_EXERCISE AIM_. From the entries that follow, reproduce exactly and only the lines from the line with "- pair_ps[0]: DVE" to the line with "The version passed", endpoints included.

_RECORDS FOR PROCESSING_.

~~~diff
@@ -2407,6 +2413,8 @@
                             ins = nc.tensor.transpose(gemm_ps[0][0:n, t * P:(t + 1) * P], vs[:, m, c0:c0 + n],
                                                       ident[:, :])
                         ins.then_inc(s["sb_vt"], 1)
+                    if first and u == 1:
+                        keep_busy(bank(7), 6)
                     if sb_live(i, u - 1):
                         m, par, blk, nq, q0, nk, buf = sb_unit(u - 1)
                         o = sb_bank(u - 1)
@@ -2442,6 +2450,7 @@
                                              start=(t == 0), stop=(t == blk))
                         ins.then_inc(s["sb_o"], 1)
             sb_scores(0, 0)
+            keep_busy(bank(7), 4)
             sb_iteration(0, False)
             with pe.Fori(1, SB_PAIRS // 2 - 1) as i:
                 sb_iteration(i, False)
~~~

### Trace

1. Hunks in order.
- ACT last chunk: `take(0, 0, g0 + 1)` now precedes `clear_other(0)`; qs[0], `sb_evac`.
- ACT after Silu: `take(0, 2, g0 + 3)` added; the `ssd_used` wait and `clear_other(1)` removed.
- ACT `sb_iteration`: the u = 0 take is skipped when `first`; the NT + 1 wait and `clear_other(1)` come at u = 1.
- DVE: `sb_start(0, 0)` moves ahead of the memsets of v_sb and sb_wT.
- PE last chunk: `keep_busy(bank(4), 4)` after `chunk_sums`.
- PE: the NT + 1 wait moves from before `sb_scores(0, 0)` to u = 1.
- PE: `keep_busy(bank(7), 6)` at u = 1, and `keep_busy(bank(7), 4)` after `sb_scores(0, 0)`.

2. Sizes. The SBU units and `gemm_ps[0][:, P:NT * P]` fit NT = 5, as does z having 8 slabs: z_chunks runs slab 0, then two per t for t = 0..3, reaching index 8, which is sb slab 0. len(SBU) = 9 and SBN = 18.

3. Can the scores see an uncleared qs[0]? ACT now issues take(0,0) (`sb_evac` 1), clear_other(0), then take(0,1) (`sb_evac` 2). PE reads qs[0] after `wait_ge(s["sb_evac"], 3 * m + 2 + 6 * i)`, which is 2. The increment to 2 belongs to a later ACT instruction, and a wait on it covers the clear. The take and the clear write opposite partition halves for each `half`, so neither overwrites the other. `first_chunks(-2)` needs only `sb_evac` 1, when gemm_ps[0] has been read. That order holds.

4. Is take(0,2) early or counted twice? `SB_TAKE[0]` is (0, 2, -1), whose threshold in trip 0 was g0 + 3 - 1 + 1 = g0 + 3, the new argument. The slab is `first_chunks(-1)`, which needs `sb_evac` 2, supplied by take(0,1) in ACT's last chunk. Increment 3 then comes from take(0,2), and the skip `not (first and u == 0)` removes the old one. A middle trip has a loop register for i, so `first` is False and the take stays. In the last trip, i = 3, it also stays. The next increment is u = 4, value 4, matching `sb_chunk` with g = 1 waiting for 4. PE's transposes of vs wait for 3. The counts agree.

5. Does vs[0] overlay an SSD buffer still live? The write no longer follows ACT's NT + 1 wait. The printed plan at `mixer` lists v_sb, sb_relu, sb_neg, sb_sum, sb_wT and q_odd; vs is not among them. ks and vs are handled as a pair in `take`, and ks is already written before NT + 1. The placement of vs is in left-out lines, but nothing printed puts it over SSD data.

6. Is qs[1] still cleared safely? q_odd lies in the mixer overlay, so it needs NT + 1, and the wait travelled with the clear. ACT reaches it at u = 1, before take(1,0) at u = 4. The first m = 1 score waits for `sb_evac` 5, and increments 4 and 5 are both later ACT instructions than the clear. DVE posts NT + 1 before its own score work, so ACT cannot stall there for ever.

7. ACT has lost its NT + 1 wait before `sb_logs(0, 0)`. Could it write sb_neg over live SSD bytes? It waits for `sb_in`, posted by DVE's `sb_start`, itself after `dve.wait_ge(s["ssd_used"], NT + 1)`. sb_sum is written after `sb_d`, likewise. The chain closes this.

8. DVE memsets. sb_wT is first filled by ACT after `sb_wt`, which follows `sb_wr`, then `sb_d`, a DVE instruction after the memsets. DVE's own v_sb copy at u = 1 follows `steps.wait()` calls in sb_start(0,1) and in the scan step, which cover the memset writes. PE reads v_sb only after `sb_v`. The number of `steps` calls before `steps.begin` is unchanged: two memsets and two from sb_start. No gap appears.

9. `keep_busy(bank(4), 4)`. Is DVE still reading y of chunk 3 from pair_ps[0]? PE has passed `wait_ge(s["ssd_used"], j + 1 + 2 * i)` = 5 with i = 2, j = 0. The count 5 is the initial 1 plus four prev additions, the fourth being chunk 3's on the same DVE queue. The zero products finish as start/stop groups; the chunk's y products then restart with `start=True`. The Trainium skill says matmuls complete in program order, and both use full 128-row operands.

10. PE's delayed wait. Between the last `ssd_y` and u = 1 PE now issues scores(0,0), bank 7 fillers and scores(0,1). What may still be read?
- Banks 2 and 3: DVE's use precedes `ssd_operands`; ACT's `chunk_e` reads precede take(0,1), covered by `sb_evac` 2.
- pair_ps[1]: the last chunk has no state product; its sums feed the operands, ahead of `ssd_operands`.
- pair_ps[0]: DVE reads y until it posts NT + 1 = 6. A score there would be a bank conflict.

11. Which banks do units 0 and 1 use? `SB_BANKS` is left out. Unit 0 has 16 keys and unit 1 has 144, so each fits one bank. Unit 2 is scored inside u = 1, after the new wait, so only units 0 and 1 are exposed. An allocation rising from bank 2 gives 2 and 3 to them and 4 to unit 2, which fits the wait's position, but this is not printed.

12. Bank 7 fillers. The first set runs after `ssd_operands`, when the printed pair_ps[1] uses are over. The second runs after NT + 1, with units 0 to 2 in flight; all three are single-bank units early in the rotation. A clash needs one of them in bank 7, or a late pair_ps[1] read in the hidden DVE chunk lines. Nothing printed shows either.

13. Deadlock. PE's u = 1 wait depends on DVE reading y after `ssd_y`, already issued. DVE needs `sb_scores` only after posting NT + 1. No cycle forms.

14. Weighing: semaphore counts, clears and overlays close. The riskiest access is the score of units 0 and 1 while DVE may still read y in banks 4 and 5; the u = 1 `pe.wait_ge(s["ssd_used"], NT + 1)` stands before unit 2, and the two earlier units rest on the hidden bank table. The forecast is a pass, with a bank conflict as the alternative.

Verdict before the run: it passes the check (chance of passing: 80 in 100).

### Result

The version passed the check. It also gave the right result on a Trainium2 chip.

...

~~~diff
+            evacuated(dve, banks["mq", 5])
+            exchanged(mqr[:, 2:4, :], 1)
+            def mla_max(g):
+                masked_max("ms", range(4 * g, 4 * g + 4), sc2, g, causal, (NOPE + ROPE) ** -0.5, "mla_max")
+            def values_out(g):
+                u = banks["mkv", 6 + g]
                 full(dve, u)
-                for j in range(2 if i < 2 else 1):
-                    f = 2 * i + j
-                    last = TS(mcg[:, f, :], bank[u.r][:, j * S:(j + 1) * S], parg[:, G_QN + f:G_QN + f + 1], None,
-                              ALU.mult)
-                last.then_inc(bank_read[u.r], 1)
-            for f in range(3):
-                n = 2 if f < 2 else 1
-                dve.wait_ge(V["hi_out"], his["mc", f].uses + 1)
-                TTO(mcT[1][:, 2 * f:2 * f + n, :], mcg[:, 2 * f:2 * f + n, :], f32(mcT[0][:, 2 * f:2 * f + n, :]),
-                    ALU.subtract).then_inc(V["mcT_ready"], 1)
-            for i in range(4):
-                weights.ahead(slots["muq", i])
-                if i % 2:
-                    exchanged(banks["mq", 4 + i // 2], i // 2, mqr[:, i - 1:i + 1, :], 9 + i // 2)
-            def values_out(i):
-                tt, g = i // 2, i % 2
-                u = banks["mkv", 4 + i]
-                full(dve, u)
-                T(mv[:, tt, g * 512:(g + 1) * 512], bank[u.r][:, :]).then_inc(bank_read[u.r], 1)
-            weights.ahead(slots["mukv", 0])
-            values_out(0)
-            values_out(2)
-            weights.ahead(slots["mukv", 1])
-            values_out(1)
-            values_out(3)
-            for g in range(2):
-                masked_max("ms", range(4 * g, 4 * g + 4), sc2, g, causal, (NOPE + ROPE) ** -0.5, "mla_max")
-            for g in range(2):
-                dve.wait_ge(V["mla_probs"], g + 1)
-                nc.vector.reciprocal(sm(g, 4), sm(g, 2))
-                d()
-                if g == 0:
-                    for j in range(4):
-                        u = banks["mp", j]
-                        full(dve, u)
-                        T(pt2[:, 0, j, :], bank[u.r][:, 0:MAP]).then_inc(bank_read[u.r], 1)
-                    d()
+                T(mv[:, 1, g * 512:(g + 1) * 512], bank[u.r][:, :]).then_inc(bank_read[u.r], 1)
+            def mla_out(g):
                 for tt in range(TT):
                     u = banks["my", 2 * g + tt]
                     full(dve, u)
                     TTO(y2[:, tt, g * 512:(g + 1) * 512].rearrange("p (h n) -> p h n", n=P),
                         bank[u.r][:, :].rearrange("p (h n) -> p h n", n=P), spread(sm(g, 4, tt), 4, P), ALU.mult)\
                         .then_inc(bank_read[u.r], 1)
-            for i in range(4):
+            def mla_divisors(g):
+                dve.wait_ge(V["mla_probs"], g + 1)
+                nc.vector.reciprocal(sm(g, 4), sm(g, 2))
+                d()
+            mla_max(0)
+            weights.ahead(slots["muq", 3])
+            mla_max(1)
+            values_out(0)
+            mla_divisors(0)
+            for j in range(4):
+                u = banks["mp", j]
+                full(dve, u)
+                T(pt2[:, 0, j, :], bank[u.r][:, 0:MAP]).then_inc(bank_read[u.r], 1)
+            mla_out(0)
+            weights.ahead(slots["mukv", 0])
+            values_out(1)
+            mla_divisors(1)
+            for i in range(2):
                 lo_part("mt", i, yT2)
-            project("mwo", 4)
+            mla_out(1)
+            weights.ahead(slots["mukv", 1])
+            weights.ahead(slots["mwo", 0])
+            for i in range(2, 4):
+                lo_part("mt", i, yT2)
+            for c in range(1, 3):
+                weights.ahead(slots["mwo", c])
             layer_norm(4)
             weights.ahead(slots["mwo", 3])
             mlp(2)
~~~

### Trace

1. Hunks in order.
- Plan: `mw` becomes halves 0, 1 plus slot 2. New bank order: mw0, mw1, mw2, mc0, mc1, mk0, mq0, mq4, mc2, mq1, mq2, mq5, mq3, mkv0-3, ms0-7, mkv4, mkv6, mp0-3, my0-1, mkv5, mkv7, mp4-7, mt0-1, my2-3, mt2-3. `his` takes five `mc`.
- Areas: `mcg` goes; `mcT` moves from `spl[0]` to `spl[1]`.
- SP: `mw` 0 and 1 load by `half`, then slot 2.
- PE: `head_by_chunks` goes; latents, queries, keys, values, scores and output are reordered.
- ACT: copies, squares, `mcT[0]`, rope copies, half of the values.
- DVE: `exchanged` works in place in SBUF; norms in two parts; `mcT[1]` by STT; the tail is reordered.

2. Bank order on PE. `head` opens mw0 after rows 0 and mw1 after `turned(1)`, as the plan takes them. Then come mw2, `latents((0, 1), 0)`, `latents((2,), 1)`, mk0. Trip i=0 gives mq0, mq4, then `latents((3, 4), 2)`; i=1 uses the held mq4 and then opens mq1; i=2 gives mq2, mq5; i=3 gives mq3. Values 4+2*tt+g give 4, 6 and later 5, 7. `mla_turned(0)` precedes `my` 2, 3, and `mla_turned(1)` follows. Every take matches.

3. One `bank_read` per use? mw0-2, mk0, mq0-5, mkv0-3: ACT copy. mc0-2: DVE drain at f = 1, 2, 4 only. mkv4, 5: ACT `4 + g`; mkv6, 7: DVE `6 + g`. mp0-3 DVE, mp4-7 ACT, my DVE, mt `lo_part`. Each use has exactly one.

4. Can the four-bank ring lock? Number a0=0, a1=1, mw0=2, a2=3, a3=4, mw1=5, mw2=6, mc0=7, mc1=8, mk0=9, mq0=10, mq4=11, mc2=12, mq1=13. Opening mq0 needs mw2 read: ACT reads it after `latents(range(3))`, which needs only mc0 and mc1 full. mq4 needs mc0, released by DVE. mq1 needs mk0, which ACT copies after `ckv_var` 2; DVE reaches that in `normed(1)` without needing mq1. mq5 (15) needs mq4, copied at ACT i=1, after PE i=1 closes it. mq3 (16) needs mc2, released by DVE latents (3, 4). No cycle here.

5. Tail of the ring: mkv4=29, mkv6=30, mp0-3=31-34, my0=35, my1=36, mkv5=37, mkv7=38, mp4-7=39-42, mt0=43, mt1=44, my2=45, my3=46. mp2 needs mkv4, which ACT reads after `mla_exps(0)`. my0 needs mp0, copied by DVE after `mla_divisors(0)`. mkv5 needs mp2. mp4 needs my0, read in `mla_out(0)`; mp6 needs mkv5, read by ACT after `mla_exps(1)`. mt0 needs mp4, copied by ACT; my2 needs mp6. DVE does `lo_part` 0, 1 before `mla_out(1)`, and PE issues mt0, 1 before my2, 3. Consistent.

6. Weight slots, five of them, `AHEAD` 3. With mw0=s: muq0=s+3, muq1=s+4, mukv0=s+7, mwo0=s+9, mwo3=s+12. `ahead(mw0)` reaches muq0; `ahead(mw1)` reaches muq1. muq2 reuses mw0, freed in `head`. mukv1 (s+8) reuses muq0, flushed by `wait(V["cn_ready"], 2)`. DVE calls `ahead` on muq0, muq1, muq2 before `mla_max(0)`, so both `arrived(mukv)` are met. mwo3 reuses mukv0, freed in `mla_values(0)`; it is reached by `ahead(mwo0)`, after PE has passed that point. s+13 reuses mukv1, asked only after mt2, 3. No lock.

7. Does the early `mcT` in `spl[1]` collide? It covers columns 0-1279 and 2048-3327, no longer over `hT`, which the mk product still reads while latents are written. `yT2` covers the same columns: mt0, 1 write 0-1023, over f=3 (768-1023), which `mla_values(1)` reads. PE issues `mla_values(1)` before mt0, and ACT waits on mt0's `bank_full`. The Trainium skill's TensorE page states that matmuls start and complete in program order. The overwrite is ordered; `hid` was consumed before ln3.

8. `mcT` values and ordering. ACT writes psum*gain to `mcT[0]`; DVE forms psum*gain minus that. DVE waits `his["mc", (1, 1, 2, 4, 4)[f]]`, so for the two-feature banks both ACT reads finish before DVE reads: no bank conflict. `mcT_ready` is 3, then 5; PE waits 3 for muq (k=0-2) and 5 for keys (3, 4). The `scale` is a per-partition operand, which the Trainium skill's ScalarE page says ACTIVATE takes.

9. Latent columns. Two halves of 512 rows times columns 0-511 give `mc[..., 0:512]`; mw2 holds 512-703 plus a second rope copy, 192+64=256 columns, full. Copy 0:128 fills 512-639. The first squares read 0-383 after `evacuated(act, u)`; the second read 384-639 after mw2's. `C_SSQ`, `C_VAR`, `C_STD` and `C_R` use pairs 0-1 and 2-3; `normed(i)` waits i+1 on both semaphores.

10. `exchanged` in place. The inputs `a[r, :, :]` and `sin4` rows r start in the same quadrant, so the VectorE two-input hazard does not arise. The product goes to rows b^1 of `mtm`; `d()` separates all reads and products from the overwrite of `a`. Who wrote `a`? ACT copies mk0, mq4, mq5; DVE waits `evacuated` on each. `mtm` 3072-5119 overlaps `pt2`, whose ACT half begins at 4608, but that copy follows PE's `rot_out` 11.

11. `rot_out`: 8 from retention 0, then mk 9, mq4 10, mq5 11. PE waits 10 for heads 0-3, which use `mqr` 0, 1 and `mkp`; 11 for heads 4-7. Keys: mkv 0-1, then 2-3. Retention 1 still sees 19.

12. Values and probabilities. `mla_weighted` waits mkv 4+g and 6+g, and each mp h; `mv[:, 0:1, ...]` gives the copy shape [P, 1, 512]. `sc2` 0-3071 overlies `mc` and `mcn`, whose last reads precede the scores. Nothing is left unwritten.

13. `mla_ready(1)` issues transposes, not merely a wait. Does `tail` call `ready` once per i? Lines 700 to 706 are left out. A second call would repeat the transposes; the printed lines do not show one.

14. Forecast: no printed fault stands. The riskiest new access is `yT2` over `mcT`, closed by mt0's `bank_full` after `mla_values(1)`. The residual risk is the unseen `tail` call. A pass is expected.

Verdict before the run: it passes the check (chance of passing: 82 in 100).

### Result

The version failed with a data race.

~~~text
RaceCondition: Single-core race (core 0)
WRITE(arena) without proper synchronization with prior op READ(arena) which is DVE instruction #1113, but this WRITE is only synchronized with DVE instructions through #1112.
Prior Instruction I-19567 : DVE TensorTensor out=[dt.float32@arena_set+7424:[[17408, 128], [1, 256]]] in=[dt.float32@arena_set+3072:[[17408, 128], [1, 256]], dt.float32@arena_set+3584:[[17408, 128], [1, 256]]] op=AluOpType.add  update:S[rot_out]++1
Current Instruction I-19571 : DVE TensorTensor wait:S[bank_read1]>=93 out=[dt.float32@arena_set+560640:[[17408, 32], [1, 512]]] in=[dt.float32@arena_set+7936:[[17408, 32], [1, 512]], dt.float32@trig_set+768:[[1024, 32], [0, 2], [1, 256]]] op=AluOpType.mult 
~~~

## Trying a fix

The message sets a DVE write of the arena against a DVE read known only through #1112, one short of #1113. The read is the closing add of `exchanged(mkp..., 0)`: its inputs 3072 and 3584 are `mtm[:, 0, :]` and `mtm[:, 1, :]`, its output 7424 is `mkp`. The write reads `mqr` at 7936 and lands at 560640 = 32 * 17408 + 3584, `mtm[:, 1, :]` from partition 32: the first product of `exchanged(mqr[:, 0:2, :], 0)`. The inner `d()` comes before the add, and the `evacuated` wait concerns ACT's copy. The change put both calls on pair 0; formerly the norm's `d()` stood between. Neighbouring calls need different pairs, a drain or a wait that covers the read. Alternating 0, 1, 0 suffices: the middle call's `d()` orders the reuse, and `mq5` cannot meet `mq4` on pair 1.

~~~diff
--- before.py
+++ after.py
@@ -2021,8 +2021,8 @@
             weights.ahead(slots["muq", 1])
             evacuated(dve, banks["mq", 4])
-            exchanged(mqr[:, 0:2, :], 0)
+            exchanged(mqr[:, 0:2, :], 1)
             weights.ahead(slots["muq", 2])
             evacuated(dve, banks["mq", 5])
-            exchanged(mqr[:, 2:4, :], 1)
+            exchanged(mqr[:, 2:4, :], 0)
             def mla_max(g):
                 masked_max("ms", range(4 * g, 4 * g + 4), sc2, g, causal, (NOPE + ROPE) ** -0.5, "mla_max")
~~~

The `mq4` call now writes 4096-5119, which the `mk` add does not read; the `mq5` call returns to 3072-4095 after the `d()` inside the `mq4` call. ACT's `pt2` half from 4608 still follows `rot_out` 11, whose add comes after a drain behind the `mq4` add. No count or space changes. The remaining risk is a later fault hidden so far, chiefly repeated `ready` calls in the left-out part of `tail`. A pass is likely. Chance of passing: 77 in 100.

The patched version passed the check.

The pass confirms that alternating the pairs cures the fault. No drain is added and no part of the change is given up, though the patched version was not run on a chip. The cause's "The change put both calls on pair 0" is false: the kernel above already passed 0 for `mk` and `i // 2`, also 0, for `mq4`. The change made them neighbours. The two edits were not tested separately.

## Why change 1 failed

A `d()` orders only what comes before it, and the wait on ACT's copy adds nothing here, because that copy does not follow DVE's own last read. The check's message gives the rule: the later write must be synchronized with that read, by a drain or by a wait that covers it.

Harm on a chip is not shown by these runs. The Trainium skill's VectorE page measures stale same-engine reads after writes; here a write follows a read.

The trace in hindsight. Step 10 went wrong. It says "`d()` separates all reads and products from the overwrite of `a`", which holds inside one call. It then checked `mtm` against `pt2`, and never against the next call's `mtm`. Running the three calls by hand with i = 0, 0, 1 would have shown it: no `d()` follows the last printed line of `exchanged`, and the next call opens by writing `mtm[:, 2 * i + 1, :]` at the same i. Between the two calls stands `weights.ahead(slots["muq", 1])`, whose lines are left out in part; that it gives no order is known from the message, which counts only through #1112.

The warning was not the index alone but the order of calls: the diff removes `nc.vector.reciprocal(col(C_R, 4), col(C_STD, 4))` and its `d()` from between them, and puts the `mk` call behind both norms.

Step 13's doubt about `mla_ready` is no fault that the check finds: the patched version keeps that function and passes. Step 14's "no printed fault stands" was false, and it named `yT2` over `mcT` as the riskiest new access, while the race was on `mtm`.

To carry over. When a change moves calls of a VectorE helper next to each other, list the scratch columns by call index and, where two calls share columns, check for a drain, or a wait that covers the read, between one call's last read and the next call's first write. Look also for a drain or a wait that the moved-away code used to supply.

---

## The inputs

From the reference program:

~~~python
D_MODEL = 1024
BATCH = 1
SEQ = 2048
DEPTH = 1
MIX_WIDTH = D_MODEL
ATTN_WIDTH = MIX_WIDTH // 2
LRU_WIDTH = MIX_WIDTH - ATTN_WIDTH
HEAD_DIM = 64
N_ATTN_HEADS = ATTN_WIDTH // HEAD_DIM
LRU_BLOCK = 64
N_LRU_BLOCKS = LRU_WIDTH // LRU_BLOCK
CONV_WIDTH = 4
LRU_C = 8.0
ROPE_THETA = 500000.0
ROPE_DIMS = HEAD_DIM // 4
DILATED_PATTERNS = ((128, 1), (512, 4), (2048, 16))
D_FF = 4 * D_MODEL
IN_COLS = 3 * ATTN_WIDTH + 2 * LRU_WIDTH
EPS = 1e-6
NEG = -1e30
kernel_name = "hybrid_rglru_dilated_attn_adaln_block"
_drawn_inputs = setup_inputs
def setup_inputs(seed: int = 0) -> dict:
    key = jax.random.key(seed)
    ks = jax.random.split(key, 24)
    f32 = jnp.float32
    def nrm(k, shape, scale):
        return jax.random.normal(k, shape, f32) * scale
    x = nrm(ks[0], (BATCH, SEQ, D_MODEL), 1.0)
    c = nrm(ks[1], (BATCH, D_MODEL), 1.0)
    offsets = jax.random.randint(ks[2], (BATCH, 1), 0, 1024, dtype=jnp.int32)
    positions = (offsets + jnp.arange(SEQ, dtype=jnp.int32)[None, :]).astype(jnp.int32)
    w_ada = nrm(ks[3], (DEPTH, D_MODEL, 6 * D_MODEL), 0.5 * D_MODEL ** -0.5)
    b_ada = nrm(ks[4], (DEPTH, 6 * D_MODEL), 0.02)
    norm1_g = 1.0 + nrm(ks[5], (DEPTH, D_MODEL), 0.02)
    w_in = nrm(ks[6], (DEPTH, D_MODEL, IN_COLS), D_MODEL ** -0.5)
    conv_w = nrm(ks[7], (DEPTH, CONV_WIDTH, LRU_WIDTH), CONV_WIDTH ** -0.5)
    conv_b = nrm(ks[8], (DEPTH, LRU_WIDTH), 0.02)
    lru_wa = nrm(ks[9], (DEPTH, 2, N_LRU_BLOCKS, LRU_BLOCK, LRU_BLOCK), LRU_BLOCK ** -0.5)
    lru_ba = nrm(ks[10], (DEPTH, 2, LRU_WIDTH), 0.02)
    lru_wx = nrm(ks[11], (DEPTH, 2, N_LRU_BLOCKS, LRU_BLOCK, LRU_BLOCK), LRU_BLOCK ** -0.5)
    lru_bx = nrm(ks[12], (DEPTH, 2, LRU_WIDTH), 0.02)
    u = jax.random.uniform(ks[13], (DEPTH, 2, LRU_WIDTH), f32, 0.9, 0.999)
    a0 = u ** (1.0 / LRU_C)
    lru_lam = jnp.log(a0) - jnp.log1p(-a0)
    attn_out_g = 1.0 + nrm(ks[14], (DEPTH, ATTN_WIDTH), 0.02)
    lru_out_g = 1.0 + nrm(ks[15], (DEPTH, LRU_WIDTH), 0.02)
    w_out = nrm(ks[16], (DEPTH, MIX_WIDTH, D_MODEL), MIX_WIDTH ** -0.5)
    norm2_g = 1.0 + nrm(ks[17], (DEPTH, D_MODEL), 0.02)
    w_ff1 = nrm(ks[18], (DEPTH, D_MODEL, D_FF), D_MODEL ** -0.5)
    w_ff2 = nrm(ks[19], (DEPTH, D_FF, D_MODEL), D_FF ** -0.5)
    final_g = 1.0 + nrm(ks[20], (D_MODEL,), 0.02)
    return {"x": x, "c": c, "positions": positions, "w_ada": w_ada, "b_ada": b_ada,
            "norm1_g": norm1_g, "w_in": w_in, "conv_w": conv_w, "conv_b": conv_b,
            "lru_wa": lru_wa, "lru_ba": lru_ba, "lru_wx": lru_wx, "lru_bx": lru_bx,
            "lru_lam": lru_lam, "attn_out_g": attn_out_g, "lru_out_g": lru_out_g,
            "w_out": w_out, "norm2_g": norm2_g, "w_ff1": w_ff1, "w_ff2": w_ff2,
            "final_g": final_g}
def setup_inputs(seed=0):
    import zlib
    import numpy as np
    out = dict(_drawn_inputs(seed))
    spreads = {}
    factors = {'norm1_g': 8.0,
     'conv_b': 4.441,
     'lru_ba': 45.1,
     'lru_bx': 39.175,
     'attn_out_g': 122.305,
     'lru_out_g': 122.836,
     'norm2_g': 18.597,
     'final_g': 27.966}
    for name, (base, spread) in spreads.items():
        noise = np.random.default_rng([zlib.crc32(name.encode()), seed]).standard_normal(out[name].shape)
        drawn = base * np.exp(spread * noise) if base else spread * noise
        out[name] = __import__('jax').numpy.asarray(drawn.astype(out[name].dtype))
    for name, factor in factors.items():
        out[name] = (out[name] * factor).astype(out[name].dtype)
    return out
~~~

_SOLVED EXERCISE_.
- pair_ps[0]: DVE reads y until it posts NT + 1 = 6. A score there would be a bank conflict.

11. Which banks do units 0 and 1 use? `SB_BANKS` is left out. Unit 0 has 16 keys and unit 1 has 144, so each fits one bank. Unit 2 is scored inside u = 1, after the new wait, so only units 0 and 1 are exposed. An allocation rising from bank 2 gives 2 and 3 to them and 4 to unit 2, which fits the wait's position, but this is not printed.

12. Bank 7 fillers. The first set runs after `ssd_operands`, when the printed pair_ps[1] uses are over. The second runs after NT + 1, with units 0 to 2 in flight; all three are single-bank units early in the rotation. A clash needs one of them in bank 7, or a late pair_ps[1] read in the hidden DVE chunk lines. Nothing printed shows either.

13. Deadlock. PE's u = 1 wait depends on DVE reading y after `ssd_y`, already issued. DVE needs `sb_scores` only after posting NT + 1. No cycle forms.

14. Weighing: semaphore counts, clears and overlays close. The riskiest access is the score of units 0 and 1 while DVE may still read y in banks 4 and 5; the u = 1 `pe.wait_ge(s["ssd_used"], NT + 1)` stands before unit 2, and the two earlier units rest on the hidden bank table. The forecast is a pass, with a bank conflict as the alternative.

Verdict before the run: it passes the check (chance of passing: 80 in 100).

### Result

The version passed the check. It also gave the right result on a Trainium2 chip.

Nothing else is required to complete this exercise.